TASK GOAL.
Repeat only the lines below from the one containing "- The forget-gate" through the one containing "- Ada steps", inclusive, exactly as written.
================
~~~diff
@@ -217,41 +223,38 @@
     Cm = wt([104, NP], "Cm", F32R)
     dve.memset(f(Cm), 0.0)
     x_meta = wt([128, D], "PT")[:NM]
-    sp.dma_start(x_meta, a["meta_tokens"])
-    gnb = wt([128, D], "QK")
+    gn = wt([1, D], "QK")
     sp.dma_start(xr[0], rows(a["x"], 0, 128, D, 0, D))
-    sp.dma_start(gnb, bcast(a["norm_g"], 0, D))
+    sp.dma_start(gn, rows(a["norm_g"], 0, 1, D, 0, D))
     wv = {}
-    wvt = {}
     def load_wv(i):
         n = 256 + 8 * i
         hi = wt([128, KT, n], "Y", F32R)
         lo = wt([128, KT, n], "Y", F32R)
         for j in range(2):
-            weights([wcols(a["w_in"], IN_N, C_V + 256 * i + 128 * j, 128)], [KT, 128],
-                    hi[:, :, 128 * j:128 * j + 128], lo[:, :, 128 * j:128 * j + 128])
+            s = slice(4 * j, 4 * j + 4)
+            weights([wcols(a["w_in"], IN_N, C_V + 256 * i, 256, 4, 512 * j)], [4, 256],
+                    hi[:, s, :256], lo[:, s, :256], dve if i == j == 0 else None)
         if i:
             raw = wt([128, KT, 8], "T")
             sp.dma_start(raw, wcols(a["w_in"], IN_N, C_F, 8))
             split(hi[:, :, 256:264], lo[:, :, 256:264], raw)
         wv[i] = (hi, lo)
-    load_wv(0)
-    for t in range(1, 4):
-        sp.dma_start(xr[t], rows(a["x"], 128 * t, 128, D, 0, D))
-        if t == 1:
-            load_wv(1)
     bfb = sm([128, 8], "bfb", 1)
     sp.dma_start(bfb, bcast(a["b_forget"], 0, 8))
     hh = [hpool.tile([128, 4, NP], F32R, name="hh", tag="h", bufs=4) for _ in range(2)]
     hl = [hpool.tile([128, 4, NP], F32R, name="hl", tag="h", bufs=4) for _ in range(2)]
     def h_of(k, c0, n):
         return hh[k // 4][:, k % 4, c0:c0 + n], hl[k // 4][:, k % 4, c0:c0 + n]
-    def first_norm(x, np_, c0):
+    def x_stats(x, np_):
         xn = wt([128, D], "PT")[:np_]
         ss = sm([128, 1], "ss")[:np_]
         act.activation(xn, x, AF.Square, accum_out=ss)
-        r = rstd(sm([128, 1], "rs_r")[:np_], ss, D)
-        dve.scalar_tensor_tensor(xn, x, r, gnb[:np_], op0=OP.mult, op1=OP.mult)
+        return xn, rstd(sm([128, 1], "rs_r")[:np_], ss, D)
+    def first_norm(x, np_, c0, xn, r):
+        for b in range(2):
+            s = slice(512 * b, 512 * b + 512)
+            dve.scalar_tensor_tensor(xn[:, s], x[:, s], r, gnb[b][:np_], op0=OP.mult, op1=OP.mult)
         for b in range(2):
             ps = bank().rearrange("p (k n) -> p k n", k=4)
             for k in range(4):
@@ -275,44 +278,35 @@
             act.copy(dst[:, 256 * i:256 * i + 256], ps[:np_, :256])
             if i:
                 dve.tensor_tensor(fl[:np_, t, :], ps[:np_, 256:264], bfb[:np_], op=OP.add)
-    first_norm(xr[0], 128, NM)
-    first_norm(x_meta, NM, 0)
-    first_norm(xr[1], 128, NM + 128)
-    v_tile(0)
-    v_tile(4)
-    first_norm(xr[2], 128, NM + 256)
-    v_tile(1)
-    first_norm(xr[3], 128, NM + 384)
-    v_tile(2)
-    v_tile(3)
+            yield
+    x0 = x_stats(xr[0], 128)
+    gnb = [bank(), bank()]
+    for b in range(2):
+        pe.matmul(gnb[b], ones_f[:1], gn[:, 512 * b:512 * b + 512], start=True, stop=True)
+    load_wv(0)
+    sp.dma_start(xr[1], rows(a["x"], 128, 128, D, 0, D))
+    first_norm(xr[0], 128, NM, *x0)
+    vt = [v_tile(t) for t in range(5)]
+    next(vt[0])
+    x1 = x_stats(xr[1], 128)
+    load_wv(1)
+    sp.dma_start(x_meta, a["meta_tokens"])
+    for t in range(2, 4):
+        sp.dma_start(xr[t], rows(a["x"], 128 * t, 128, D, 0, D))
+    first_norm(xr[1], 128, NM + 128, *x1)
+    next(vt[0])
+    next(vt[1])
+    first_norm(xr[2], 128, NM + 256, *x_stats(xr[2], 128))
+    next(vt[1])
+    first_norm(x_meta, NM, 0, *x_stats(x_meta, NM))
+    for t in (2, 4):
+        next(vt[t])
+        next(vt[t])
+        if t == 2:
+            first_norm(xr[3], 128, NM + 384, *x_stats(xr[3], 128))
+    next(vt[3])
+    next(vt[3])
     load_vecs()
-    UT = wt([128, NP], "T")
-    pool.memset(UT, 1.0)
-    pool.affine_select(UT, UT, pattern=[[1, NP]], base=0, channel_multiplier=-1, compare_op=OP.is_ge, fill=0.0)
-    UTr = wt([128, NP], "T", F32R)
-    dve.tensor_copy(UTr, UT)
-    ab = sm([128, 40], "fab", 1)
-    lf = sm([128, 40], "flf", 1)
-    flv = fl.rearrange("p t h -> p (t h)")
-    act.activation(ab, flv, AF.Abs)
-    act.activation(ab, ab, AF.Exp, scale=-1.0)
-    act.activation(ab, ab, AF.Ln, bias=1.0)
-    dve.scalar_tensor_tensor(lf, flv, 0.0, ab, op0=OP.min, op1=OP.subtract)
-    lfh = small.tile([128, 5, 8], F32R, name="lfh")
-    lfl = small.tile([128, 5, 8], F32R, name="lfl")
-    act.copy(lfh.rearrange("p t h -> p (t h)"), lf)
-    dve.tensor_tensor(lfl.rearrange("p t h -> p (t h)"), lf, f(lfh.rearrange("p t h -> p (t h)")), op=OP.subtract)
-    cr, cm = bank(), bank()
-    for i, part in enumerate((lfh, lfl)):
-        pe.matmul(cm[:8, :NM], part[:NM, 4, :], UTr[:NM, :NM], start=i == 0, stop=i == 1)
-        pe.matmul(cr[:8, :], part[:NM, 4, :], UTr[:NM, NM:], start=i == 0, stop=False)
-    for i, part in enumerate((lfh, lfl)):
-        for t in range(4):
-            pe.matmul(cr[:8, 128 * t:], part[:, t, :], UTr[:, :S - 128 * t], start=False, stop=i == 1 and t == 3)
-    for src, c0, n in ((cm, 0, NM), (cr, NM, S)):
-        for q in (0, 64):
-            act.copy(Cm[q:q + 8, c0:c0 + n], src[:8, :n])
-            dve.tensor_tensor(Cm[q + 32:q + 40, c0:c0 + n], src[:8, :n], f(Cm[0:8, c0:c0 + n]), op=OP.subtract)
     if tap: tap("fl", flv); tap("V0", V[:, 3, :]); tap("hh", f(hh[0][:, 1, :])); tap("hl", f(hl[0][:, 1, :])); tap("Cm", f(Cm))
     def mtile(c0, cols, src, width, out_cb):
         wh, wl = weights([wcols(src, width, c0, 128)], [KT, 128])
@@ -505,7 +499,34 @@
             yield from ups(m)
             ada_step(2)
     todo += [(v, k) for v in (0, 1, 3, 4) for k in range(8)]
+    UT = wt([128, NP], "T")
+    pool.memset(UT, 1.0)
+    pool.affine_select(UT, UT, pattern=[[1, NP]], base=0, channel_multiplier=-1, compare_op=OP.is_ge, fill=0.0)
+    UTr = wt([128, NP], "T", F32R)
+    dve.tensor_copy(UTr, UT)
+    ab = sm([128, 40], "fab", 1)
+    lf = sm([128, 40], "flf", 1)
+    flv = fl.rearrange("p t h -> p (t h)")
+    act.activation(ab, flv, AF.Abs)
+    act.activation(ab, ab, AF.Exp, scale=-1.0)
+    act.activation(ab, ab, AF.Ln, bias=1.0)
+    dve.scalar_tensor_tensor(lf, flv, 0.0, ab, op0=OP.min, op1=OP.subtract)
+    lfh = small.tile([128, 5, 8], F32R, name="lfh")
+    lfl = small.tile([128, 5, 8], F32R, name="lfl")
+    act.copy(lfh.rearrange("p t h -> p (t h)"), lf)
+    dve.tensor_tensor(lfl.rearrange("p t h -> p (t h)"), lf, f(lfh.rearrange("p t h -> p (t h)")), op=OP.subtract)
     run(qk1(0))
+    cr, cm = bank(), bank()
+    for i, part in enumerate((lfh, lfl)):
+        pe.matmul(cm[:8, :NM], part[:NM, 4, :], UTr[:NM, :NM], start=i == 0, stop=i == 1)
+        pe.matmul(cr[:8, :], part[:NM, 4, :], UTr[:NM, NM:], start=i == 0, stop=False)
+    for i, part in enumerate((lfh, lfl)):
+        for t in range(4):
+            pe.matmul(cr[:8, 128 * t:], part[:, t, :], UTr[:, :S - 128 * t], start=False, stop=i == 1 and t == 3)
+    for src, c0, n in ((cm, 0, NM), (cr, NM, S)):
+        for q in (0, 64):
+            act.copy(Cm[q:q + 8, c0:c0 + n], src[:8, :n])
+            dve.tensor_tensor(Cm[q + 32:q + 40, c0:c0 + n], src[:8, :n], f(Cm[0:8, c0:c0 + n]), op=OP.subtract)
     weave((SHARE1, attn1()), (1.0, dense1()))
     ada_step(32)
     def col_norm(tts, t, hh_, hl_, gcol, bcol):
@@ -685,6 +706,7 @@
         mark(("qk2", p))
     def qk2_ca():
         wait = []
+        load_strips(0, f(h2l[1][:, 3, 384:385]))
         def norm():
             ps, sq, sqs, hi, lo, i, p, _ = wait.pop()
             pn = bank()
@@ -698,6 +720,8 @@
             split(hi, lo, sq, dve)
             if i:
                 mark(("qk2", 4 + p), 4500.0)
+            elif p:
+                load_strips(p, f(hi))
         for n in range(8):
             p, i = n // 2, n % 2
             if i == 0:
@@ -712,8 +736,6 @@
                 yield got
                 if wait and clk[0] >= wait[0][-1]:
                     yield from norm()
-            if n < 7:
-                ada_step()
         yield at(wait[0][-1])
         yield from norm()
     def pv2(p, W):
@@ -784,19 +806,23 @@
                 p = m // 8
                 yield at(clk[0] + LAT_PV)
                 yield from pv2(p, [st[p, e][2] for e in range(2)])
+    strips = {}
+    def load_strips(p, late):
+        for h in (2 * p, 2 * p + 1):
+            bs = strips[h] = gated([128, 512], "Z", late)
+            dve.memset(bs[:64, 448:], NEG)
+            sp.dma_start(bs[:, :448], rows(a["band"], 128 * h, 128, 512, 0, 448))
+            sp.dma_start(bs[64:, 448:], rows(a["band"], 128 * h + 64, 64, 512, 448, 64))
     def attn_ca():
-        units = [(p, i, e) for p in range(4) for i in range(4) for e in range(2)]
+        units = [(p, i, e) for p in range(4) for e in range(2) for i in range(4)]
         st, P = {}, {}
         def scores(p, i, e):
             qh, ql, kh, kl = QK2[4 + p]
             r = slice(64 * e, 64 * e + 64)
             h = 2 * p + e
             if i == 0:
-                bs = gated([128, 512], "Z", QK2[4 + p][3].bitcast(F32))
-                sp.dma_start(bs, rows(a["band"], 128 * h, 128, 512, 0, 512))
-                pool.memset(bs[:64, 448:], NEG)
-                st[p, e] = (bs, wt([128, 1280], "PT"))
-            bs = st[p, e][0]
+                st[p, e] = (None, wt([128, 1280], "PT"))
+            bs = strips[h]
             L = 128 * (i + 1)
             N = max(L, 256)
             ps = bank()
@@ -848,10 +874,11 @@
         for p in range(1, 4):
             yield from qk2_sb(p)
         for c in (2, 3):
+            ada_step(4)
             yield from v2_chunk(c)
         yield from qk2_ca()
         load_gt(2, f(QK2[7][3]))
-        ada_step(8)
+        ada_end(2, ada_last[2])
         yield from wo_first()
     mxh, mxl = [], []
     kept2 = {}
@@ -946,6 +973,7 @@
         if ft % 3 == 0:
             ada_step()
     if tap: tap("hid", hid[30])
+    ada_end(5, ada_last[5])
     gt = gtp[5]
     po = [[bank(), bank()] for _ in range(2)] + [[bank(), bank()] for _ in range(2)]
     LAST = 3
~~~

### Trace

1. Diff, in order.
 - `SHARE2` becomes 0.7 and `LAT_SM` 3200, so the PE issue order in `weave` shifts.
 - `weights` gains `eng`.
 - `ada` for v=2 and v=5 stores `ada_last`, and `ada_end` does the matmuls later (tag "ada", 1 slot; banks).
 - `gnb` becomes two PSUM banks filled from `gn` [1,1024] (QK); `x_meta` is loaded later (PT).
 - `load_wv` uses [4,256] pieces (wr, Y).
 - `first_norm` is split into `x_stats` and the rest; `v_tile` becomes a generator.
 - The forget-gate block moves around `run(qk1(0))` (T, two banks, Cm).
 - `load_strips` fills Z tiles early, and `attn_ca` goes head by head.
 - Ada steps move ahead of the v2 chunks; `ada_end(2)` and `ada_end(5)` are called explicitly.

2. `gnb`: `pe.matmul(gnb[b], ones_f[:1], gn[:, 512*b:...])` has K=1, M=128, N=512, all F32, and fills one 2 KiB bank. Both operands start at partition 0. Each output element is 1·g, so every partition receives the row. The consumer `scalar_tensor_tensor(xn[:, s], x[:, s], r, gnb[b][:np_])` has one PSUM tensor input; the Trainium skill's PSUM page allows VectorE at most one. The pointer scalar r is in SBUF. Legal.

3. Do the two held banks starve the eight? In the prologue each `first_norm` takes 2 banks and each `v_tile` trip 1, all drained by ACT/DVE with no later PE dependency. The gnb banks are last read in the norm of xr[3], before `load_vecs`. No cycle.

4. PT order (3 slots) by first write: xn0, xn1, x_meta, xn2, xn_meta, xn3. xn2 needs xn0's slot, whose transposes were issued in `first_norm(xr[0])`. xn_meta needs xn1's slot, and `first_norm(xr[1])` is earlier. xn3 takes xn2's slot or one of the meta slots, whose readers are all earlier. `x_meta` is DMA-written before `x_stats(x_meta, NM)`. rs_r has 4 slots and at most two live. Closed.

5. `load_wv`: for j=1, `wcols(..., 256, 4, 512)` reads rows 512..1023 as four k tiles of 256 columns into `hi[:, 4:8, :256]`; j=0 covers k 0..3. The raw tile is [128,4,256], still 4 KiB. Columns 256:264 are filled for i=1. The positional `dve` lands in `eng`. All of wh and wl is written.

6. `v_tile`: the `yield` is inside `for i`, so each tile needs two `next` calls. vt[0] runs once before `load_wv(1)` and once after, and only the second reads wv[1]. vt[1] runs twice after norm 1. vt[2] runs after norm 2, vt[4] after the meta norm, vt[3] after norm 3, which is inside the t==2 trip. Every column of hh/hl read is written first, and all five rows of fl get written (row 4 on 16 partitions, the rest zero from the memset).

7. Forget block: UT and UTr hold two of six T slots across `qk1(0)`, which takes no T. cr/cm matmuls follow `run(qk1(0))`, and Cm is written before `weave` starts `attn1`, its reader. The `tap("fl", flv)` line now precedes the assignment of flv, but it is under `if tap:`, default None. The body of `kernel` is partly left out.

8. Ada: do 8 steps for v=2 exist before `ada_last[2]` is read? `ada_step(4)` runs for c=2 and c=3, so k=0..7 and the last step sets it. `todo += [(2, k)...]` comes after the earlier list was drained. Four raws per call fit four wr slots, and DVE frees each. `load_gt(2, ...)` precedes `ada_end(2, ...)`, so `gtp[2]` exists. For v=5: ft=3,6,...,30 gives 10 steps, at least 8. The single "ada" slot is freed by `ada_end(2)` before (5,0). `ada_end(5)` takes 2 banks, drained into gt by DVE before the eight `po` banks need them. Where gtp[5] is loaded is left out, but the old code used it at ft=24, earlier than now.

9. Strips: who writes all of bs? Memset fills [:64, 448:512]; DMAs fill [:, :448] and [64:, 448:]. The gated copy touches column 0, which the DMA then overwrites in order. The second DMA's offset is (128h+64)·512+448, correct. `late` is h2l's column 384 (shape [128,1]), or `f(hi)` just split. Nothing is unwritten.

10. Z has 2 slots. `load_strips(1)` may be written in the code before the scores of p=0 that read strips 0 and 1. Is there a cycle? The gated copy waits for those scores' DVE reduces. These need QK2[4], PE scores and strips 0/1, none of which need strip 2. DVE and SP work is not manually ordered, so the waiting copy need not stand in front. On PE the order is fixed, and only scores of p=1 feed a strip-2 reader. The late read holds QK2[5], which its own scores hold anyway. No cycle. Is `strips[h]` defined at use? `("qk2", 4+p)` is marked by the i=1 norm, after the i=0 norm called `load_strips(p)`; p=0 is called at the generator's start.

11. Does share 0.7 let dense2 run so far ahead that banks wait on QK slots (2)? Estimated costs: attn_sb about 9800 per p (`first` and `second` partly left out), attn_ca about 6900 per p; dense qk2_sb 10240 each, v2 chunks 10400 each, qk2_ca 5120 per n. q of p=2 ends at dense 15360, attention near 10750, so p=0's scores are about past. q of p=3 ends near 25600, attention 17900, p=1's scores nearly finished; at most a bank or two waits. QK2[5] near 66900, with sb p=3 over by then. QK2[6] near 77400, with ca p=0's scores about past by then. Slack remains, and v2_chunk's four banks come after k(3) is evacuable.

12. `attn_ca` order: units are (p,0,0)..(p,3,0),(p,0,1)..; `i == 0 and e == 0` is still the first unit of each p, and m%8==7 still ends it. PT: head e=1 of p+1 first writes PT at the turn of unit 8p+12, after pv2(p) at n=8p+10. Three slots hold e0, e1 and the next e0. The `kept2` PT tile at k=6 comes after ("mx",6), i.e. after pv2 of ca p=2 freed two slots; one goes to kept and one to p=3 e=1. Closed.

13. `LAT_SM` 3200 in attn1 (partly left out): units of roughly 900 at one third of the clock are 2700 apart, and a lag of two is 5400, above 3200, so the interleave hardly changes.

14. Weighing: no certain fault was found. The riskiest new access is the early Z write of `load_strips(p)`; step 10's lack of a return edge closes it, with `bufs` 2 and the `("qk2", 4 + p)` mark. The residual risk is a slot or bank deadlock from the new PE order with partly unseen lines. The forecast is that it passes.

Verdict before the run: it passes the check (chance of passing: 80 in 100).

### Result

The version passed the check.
================
EXERCISE RESULT.
 - The forget-gate block moves around `run(qk1(0))` (T, two banks, Cm).
 - `load_strips` fills Z tiles early, and `attn_ca` goes head by head.
 - Ada steps move ahead of the v2 chunks; `ada_end(2)` and `ada_end(5)` are called explicitly.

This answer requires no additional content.